- **Data entries**
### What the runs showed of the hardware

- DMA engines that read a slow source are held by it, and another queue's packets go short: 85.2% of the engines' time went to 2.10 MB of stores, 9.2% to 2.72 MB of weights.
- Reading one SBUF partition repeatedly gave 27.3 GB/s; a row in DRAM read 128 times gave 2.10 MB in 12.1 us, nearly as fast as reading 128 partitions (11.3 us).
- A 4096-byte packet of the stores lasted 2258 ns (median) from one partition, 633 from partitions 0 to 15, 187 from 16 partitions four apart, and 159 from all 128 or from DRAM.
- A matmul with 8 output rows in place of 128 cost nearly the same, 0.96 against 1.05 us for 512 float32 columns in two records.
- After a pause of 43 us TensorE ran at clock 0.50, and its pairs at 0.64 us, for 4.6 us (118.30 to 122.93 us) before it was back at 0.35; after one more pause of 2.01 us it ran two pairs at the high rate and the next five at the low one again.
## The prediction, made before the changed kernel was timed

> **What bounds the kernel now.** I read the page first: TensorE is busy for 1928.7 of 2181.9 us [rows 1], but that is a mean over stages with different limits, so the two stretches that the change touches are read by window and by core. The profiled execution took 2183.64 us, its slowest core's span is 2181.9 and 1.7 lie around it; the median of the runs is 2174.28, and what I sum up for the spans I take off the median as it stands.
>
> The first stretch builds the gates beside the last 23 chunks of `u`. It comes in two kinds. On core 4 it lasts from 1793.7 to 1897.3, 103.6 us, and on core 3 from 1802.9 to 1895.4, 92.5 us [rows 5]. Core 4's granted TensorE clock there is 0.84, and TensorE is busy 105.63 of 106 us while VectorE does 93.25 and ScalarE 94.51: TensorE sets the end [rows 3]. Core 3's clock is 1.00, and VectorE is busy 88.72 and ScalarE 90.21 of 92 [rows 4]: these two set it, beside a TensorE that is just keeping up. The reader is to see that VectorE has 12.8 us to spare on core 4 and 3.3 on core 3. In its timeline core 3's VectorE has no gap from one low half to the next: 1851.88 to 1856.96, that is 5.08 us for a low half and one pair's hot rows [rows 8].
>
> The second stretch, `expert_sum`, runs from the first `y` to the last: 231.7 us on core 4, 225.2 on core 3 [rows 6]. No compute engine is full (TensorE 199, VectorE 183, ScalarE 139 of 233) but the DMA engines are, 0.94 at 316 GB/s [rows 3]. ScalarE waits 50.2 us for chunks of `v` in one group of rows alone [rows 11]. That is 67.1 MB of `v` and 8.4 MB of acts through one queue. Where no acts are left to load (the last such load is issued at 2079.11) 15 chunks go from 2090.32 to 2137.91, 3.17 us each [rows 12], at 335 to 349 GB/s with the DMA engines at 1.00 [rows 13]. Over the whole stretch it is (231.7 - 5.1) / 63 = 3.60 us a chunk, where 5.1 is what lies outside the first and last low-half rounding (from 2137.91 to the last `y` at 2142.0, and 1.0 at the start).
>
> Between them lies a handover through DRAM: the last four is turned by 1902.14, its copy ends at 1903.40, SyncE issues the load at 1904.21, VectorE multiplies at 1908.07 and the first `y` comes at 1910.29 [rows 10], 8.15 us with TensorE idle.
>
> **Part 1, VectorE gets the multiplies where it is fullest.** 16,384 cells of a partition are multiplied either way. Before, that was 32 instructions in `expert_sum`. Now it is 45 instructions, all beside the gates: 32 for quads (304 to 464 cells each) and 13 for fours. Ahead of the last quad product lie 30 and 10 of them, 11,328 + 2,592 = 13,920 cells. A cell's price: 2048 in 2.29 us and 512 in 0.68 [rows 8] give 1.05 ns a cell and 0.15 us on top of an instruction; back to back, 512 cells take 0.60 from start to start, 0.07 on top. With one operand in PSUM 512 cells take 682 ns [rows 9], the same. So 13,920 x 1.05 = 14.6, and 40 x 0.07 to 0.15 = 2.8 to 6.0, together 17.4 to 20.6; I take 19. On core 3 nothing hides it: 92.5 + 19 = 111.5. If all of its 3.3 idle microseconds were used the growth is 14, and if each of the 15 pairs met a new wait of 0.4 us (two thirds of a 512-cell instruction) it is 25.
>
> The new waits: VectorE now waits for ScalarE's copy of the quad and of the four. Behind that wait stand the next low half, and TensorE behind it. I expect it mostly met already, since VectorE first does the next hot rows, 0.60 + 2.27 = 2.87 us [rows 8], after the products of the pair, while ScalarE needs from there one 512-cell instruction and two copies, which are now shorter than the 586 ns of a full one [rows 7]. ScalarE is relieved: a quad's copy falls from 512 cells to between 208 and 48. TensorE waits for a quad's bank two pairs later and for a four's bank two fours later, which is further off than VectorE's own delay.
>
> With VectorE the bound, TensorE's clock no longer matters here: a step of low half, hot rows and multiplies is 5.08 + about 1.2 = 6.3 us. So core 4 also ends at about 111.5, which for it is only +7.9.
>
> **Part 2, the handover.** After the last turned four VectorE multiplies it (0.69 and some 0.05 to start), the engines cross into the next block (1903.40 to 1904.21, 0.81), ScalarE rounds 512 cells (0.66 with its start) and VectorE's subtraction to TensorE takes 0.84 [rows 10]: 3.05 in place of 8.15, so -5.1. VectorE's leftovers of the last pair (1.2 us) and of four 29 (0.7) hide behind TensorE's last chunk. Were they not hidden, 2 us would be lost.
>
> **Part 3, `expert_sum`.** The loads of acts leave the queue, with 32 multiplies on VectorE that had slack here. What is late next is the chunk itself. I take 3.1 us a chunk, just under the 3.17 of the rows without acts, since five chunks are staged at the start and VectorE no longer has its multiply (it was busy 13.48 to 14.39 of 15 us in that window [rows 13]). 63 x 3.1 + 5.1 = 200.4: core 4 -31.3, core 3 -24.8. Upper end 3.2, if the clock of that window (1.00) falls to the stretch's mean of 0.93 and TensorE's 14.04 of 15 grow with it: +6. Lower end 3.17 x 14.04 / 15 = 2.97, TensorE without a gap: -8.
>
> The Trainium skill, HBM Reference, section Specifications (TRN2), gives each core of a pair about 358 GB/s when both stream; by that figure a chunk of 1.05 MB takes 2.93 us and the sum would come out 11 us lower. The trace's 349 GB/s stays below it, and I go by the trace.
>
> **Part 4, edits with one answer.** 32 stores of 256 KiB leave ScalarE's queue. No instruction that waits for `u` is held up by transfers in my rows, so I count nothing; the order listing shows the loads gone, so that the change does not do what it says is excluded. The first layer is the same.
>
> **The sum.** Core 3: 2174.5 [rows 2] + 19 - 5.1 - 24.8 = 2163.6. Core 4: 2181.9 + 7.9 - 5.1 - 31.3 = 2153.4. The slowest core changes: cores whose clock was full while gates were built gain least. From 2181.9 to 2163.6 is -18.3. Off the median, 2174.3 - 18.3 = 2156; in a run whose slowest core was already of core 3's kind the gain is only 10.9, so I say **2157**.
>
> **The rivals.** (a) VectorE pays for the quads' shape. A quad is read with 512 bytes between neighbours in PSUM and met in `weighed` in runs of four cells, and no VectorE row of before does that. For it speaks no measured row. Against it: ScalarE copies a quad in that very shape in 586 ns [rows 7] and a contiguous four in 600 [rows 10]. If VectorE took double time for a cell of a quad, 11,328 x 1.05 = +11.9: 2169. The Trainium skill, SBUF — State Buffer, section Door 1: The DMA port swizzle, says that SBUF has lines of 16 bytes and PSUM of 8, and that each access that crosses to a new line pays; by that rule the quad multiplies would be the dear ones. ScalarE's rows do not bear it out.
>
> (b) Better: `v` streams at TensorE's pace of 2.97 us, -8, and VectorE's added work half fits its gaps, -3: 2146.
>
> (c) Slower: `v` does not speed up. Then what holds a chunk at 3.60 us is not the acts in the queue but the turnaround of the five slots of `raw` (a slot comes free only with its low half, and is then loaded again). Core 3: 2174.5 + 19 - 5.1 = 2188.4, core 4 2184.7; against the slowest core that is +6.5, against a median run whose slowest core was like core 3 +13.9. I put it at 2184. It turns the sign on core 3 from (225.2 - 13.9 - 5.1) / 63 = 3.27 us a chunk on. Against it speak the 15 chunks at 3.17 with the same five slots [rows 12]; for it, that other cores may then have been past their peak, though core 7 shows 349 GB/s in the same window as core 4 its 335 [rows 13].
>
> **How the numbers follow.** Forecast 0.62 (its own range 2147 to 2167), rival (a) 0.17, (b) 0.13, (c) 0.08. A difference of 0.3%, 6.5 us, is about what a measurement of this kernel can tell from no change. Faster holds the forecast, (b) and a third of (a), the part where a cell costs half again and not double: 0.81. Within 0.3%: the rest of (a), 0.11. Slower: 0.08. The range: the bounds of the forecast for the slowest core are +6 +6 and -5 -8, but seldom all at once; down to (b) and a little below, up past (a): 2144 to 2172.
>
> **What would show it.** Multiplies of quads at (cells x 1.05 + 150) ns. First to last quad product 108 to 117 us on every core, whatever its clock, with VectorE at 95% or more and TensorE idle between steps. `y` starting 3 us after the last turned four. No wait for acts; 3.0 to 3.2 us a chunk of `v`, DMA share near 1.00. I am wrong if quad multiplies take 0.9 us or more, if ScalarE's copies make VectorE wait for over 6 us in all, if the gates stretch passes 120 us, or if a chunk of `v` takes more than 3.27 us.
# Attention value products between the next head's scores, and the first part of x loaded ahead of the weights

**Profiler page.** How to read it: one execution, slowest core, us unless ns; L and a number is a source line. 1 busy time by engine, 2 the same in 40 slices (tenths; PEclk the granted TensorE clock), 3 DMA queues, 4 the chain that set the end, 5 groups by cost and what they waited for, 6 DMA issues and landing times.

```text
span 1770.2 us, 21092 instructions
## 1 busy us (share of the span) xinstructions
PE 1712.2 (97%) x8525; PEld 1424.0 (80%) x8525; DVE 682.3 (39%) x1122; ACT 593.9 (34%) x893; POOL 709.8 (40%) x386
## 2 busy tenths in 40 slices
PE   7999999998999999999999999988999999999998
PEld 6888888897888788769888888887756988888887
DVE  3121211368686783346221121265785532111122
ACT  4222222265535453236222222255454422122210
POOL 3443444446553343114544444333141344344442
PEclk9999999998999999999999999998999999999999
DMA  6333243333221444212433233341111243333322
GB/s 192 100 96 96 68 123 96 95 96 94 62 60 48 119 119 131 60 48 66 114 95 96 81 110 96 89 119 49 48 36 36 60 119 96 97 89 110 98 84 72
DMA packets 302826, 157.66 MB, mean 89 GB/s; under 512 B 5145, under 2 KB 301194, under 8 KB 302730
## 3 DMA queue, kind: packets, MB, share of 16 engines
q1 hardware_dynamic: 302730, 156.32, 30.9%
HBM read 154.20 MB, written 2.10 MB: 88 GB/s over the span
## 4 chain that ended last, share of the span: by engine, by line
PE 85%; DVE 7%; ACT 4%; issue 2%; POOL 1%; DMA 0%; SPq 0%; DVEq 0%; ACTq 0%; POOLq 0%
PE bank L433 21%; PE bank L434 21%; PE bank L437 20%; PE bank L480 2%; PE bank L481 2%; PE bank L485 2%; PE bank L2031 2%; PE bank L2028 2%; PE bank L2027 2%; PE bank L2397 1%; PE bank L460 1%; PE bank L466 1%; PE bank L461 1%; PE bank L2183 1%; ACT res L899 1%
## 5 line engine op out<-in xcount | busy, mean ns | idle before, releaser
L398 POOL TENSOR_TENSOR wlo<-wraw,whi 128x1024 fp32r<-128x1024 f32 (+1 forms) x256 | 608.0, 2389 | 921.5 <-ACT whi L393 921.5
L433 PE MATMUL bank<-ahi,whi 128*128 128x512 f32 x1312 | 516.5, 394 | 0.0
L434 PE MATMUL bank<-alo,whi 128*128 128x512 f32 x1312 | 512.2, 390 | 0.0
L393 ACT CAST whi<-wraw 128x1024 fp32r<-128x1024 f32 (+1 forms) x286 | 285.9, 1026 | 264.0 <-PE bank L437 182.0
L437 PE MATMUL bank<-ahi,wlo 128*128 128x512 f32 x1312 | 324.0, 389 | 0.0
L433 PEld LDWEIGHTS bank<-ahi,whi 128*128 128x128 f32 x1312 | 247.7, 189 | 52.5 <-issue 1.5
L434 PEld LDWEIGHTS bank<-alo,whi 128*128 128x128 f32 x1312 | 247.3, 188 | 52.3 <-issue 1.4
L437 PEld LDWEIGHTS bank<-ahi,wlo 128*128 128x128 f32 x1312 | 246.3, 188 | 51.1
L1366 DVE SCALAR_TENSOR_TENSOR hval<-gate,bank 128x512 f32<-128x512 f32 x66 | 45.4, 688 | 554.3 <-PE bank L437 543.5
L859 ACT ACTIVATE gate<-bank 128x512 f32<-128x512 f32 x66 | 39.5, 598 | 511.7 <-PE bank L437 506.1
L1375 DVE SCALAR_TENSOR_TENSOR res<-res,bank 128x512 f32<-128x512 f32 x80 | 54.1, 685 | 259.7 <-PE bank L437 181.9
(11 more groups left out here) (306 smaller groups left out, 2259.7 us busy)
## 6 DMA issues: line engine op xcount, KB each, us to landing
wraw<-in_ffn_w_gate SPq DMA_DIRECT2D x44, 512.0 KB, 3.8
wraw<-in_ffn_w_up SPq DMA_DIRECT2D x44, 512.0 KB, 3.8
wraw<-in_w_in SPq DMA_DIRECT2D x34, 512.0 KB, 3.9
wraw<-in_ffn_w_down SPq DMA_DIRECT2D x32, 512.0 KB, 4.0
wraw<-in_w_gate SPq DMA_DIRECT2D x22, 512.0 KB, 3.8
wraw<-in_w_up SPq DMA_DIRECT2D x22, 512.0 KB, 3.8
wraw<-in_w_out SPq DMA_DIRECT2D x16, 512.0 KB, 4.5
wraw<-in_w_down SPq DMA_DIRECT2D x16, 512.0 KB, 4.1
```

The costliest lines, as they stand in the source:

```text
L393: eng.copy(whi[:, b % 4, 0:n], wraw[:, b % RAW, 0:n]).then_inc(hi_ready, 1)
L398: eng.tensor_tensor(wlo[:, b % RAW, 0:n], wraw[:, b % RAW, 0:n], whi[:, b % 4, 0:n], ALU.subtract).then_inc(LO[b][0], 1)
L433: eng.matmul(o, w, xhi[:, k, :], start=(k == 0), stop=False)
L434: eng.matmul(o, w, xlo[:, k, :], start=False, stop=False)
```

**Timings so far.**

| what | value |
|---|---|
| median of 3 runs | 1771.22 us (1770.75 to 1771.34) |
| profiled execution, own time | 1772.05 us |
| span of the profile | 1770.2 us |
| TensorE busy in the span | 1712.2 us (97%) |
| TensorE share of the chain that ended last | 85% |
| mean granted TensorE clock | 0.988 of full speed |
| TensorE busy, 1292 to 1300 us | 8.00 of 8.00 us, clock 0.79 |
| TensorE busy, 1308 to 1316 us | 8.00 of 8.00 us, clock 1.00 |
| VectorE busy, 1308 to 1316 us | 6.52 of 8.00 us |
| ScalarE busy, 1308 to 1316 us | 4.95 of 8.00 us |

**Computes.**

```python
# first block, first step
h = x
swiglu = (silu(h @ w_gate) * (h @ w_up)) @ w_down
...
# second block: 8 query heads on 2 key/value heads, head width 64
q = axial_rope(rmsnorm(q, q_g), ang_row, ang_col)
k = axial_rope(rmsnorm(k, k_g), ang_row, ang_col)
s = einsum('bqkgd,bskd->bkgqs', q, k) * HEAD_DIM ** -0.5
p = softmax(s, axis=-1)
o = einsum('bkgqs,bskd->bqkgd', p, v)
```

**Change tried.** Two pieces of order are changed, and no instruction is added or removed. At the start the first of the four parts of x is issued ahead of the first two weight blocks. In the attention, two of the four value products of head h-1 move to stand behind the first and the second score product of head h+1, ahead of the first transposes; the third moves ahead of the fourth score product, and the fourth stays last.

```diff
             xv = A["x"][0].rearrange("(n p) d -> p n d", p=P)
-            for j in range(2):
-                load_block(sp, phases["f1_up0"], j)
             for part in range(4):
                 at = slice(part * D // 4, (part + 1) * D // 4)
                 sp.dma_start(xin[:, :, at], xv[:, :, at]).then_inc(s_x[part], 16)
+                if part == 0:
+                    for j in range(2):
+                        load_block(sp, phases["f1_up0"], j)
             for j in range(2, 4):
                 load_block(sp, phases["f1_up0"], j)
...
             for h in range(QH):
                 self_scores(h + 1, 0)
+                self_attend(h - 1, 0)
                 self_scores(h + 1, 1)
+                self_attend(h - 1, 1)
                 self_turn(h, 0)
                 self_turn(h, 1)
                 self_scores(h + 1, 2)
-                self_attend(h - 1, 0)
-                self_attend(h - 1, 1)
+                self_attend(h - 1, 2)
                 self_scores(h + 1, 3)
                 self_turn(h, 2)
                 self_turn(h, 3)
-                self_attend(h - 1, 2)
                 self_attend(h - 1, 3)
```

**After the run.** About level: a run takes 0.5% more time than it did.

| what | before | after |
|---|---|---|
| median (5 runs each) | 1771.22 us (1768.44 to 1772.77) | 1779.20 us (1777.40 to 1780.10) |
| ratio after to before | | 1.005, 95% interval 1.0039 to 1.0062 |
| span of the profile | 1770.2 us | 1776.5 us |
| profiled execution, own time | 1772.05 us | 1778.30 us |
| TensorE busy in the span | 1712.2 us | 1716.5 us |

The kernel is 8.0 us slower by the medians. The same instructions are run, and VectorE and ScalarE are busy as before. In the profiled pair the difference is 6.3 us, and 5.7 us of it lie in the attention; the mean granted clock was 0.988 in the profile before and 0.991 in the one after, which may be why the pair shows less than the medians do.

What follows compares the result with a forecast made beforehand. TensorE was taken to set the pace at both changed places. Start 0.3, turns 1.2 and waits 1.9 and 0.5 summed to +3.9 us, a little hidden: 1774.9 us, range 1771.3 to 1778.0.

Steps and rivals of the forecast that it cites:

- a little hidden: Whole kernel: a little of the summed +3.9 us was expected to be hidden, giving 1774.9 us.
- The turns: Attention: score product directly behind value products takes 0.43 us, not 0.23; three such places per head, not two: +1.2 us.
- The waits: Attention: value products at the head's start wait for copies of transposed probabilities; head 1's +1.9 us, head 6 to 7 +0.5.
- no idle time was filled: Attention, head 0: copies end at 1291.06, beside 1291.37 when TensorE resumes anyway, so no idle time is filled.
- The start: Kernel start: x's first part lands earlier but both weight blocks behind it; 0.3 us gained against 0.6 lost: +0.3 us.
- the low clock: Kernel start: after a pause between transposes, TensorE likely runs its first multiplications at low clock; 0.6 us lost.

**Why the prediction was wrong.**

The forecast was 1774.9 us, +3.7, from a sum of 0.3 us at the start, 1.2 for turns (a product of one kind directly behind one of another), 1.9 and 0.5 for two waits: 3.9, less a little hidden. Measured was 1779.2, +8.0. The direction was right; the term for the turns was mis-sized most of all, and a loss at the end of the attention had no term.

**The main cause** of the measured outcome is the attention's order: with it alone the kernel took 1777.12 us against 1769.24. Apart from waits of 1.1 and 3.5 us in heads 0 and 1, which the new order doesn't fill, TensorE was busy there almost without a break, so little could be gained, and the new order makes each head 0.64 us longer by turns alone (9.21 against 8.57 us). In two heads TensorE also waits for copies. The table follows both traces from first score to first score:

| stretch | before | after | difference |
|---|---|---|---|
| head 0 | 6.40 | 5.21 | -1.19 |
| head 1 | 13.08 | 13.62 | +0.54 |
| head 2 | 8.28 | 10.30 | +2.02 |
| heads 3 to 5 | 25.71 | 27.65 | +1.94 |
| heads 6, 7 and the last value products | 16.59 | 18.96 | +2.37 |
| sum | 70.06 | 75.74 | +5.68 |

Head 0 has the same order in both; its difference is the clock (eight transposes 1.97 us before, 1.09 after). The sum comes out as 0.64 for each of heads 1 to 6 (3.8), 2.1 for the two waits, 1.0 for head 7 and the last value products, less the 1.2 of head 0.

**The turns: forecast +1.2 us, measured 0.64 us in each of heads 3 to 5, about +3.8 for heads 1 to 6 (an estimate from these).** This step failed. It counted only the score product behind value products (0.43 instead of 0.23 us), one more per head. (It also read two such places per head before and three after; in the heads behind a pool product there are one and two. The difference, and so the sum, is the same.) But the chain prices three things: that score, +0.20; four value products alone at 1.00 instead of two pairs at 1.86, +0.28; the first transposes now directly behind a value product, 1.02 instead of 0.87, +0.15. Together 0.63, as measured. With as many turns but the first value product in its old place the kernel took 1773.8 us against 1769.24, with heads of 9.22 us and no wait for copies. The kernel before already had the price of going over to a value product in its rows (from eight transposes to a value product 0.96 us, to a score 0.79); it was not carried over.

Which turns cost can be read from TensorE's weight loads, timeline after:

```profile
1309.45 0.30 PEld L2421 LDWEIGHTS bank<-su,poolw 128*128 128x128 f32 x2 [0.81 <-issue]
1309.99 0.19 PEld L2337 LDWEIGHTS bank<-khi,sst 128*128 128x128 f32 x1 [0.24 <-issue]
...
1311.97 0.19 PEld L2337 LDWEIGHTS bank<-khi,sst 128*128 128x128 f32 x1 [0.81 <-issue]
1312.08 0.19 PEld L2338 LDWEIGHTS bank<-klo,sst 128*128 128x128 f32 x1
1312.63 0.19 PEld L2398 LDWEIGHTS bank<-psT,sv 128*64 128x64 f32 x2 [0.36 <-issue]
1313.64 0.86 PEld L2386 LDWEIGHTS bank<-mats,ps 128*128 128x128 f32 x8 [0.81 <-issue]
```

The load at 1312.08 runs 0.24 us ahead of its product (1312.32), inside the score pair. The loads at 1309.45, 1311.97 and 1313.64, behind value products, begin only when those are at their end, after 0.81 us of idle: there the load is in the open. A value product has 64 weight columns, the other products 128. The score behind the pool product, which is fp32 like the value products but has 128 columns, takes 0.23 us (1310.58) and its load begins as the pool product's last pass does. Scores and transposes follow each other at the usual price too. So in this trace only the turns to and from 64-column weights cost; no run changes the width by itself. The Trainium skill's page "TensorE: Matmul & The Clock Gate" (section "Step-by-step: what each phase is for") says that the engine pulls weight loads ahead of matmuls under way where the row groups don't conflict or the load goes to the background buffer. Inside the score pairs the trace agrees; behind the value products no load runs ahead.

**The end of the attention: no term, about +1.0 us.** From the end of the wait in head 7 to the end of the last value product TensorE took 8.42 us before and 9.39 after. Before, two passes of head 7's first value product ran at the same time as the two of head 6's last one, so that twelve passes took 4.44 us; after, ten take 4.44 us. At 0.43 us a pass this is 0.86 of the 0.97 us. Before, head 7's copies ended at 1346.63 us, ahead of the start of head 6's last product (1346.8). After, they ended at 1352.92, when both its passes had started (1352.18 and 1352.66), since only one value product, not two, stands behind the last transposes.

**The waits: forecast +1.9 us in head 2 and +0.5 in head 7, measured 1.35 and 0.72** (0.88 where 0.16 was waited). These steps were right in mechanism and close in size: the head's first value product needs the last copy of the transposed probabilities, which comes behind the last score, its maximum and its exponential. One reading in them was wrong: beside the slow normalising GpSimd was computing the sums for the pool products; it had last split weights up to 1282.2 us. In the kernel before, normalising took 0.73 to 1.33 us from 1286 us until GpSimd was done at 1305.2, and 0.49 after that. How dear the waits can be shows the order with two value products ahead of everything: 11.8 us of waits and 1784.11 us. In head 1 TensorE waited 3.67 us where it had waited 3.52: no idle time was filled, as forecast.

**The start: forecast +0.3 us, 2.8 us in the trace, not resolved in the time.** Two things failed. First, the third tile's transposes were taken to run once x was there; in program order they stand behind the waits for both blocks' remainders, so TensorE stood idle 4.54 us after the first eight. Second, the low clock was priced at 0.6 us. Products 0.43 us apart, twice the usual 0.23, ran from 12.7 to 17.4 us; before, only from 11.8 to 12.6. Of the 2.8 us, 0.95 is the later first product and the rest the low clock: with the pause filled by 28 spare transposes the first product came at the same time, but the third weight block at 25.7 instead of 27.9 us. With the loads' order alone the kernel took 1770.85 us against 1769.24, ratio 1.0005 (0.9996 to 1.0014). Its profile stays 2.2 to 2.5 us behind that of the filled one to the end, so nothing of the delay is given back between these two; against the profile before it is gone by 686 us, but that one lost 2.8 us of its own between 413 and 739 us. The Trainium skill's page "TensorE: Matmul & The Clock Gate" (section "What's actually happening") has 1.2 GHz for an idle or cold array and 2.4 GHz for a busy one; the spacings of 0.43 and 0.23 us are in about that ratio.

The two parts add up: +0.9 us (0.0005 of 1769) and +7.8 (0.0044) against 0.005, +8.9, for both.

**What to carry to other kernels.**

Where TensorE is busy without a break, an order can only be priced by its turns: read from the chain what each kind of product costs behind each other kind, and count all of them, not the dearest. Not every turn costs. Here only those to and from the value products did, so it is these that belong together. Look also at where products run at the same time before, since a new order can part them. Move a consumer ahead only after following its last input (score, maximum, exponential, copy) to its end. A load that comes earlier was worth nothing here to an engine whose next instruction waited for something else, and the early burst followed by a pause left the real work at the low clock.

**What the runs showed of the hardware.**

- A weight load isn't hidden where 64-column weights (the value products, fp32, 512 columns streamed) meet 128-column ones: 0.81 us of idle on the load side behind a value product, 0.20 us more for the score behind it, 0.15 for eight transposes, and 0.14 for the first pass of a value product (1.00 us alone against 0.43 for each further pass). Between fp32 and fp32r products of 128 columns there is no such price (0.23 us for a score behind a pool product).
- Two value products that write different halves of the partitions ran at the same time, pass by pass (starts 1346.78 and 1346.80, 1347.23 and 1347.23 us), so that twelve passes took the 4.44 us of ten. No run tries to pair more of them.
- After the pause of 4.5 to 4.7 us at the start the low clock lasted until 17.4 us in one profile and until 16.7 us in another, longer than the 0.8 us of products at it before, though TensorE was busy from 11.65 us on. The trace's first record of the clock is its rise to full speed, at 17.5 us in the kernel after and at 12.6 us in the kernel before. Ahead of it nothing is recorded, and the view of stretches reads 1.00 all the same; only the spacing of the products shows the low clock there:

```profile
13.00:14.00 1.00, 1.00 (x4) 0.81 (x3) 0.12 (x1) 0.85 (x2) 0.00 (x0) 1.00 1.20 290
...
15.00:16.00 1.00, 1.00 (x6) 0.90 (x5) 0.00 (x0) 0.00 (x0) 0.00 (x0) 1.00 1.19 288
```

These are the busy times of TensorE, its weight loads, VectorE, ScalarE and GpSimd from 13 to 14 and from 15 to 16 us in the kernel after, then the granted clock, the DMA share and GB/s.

- **Work order**
Return every line of the entries above that the string "width" appears in.

- **Exercise result**
# second block: 8 query heads on 2 key/value heads, head width 64
The load at 1312.08 runs 0.24 us ahead of its product (1312.32), inside the score pair. The loads at 1309.45, 1311.97 and 1313.64, behind value products, begin only when those are at their end, after 0.81 us of idle: there the load is in the open. A value product has 64 weight columns, the other products 128. The score behind the pool product, which is fp32 like the value products but has 128 columns, takes 0.23 us (1310.58) and its load begins as the pool product's last pass does. Scores and transposes follow each other at the usual price too. So in this trace only the turns to and from 64-column weights cost; no run changes the width by itself. The Trainium skill's page "TensorE: Matmul & The Clock Gate" (section "Step-by-step: what each phase is for") says that the engine pulls weight loads ahead of matmuls under way where the row groups don't conflict or the load goes to the background buffer. Inside the score pairs the trace agrees; behind the value products no load runs ahead.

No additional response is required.